What you are asked to do: Copy, word for word, the lines of the entries below between the one with "- the window" and the one with "- The strongest", inclusive, and leave out everything else.

Input for this task:

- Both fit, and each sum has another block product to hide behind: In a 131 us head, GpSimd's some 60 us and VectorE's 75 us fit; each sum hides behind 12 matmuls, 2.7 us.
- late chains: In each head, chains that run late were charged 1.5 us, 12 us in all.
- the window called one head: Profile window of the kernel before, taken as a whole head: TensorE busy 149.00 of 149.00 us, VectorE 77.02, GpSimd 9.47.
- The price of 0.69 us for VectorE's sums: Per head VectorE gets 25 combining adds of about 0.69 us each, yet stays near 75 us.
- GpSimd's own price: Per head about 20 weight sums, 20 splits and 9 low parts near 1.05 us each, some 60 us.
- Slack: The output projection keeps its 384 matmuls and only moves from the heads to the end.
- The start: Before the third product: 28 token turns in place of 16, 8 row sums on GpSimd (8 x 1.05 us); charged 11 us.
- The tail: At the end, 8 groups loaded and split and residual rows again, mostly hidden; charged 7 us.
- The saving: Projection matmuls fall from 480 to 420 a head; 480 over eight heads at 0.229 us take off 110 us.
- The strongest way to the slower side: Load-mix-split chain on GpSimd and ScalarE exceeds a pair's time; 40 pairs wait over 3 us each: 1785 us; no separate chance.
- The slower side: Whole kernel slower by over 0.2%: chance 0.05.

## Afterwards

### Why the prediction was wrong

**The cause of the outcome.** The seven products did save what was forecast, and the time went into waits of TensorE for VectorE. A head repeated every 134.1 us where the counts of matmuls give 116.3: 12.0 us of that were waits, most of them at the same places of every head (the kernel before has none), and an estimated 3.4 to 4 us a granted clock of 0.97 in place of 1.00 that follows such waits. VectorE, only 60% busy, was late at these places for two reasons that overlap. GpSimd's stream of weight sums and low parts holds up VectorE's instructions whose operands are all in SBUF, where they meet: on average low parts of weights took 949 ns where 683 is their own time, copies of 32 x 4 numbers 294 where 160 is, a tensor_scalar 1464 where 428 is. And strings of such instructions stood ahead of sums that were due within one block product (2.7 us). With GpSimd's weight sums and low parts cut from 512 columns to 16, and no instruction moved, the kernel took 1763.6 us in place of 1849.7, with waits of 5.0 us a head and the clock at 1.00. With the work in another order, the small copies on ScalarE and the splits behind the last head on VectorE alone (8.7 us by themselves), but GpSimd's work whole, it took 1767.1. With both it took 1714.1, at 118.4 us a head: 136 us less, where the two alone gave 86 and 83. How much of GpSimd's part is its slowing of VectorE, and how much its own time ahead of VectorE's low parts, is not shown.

Result of this task:
- the window called one head: Profile window of the kernel before, taken as a whole head: TensorE busy 149.00 of 149.00 us, VectorE 77.02, GpSimd 9.47.
- The price of 0.69 us for VectorE's sums: Per head VectorE gets 25 combining adds of about 0.69 us each, yet stays near 75 us.
- GpSimd's own price: Per head about 20 weight sums, 20 splits and 9 low parts near 1.05 us each, some 60 us.
- Slack: The output projection keeps its 384 matmuls and only moves from the heads to the end.
- The start: Before the third product: 28 token turns in place of 16, 8 row sums on GpSimd (8 x 1.05 us); charged 11 us.
- The tail: At the end, 8 groups loaded and split and residual rows again, mostly hidden; charged 7 us.
- The saving: Projection matmuls fall from 480 to 420 a head; 480 over eight heads at 0.229 us take off 110 us.
- The strongest way to the slower side: Load-mix-split chain on GpSimd and ScalarE exceeds a pair's time; 40 pairs wait over 3 us each: 1785 us; no separate chance.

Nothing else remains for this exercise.